__Work request__.
Note how many lines in these entries contain "list", and reply with that number alone.

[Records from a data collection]
________________________________________

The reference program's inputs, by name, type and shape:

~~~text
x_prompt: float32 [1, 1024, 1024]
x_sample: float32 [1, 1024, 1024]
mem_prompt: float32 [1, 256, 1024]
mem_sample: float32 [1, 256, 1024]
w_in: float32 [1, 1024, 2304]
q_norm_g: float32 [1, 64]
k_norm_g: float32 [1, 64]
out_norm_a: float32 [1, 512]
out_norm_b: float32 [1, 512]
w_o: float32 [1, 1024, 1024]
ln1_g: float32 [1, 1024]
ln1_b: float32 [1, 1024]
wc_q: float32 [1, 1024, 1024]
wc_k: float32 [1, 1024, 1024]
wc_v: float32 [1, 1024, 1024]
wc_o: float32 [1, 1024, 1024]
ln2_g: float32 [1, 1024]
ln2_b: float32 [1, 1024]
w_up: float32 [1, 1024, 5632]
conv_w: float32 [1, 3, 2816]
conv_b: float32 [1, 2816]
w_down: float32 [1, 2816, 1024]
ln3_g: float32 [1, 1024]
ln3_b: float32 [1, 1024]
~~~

________________________________________

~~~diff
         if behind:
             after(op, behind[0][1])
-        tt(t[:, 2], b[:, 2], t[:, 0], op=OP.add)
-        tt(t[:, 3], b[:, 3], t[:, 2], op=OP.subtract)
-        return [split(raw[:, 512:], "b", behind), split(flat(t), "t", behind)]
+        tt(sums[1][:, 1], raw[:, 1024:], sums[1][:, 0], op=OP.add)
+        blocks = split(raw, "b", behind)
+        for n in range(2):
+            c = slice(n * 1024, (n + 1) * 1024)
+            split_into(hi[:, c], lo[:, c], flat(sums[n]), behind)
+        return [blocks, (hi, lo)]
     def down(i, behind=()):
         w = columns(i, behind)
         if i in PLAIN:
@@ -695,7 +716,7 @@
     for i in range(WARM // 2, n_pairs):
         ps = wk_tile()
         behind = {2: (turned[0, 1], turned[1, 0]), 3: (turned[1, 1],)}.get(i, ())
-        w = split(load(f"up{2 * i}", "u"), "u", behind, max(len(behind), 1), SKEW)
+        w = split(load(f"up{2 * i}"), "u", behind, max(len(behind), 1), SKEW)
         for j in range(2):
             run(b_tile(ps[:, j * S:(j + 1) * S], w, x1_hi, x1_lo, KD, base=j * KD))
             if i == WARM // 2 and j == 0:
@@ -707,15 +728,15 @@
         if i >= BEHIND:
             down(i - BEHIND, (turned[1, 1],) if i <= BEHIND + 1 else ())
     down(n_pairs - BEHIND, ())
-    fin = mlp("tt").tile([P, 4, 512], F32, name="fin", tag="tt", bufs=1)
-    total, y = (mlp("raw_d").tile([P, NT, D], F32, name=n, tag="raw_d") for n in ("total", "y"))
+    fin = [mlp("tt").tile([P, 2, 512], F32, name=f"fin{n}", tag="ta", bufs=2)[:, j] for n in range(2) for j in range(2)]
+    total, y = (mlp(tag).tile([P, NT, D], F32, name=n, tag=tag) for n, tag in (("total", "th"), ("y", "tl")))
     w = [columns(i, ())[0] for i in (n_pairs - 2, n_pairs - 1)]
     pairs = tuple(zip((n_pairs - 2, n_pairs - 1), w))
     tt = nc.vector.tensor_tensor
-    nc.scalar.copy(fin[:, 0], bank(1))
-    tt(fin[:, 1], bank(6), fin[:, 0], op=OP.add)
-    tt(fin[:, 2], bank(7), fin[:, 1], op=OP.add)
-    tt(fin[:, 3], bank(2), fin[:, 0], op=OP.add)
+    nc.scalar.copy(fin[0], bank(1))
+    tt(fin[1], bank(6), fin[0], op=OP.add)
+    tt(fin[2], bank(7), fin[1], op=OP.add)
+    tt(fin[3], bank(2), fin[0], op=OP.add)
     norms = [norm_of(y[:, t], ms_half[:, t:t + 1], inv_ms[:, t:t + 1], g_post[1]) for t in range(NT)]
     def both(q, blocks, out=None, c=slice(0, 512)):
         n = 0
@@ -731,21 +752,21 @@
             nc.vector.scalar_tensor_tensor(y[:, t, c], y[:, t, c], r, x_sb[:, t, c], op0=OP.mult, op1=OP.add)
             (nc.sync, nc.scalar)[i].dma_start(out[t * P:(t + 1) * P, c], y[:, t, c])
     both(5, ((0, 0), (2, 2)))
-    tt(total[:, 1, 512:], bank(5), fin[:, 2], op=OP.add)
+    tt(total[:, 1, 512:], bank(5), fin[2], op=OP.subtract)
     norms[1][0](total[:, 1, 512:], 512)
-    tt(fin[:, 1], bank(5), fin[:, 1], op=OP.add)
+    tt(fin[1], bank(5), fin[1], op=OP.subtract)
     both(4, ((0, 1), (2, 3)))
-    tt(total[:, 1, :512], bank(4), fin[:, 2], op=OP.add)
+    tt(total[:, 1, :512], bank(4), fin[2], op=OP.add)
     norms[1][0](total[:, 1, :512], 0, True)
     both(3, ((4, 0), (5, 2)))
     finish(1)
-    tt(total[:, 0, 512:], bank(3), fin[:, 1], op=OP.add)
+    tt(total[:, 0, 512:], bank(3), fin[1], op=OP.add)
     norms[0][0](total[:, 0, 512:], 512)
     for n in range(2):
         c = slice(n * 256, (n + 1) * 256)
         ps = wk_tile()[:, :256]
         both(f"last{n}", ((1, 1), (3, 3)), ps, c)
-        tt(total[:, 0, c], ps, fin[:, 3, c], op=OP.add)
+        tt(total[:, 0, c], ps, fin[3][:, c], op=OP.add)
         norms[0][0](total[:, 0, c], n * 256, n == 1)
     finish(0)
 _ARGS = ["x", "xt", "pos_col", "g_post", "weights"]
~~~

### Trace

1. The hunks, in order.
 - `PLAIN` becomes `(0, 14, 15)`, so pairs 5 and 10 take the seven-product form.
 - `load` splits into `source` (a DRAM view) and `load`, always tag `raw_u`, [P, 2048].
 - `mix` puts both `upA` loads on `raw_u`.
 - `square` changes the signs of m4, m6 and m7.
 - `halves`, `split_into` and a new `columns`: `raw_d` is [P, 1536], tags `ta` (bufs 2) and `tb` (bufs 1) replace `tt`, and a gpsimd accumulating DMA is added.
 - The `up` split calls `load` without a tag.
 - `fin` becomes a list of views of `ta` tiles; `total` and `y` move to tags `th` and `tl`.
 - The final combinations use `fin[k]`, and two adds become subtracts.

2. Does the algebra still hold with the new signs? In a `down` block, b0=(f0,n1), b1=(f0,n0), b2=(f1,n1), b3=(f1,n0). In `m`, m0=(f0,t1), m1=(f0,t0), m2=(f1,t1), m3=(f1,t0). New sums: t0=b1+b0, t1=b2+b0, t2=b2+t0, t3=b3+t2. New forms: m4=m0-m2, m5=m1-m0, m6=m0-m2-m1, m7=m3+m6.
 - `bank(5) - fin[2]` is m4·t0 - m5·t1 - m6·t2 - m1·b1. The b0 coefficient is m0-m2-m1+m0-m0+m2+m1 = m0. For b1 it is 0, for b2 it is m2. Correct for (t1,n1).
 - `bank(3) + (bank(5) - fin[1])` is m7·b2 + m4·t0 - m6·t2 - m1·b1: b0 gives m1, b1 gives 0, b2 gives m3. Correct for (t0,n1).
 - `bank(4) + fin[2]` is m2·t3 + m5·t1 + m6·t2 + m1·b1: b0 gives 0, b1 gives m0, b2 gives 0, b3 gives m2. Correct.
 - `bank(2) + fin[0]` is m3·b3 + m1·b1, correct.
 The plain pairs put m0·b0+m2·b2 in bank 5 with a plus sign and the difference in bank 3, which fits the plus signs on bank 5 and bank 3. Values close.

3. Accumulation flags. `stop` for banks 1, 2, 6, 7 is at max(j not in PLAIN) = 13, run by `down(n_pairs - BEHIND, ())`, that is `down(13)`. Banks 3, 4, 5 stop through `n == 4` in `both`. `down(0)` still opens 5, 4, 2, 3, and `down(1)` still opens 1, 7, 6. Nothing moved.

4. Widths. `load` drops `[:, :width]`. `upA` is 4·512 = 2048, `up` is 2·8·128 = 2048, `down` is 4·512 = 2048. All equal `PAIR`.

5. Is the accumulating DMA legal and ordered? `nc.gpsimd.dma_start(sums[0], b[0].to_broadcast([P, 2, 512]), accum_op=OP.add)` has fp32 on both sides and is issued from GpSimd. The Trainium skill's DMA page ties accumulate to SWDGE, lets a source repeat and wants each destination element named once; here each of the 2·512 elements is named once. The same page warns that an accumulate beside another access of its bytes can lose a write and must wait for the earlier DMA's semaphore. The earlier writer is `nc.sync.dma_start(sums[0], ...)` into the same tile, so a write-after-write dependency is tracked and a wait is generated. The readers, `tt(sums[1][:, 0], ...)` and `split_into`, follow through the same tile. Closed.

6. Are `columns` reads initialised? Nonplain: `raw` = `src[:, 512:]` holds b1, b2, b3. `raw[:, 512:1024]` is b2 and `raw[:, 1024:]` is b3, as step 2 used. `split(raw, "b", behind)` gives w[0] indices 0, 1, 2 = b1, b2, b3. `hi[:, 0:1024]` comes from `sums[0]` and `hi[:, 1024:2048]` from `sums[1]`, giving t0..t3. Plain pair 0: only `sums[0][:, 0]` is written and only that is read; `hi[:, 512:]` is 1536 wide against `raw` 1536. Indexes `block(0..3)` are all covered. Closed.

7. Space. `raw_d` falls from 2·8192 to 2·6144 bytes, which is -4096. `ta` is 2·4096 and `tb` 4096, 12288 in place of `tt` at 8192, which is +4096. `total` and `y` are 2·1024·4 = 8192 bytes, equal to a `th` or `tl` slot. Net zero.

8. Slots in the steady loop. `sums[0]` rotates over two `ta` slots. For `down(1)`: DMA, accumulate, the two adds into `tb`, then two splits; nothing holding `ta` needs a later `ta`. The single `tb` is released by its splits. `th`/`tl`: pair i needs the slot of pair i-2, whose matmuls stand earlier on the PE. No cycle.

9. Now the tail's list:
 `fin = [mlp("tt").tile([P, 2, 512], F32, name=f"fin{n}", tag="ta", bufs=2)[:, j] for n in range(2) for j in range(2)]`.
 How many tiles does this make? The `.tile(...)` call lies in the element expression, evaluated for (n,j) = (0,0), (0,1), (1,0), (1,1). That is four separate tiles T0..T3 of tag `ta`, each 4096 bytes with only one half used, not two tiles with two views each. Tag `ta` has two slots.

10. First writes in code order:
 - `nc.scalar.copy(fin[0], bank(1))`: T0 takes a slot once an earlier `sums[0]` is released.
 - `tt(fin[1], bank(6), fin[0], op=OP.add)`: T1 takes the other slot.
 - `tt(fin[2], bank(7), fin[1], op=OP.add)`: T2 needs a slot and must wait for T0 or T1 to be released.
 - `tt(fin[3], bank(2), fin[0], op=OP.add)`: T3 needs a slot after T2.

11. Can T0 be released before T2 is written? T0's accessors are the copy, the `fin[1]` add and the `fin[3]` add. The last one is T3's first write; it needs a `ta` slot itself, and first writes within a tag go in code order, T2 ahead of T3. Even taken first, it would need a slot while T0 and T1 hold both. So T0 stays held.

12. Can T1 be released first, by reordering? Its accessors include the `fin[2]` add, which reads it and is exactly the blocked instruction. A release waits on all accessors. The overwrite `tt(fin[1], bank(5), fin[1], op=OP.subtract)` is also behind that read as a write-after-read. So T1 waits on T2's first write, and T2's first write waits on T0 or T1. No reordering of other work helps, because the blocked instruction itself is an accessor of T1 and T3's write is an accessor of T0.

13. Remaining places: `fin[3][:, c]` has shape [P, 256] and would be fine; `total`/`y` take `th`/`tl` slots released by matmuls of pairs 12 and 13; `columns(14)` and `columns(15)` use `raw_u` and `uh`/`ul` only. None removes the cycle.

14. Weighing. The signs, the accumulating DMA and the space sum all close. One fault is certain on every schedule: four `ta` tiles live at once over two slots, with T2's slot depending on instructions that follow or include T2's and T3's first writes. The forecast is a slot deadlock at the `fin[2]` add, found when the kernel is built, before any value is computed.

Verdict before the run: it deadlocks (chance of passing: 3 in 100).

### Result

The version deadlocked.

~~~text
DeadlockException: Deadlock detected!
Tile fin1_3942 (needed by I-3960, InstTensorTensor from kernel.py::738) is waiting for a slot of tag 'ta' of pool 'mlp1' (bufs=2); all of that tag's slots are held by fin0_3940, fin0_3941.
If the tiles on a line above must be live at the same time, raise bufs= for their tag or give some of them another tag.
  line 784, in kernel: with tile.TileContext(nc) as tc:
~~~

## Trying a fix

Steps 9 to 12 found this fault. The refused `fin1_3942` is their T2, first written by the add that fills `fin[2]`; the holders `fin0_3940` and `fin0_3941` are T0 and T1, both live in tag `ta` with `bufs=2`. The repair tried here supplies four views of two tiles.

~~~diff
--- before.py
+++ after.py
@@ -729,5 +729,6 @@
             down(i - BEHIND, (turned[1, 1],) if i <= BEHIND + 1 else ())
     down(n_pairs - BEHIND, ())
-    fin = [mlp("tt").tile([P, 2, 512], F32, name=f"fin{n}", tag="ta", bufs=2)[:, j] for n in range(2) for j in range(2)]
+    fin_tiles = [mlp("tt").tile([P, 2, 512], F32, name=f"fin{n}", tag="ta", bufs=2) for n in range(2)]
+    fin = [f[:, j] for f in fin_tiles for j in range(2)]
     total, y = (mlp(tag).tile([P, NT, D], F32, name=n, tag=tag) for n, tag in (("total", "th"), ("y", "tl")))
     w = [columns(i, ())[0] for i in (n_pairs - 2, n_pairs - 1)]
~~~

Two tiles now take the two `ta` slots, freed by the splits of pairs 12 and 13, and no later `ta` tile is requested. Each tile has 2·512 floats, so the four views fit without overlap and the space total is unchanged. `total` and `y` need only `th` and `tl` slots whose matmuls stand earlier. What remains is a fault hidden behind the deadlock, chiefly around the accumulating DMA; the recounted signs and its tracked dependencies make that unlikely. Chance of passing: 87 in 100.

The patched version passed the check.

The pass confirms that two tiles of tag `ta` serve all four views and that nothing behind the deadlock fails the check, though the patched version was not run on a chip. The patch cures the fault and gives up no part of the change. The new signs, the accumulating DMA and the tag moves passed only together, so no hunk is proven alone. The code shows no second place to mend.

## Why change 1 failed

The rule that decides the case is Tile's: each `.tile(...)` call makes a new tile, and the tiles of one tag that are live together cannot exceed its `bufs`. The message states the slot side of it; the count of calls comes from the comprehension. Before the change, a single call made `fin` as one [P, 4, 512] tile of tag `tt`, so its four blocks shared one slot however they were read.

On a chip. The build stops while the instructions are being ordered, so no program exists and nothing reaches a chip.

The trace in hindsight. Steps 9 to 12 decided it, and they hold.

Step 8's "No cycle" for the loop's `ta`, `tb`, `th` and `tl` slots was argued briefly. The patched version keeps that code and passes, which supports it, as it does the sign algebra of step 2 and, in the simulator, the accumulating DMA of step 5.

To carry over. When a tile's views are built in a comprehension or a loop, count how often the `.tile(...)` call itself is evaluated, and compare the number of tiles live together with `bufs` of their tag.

________________________________________

__Reply to the exercise__.
2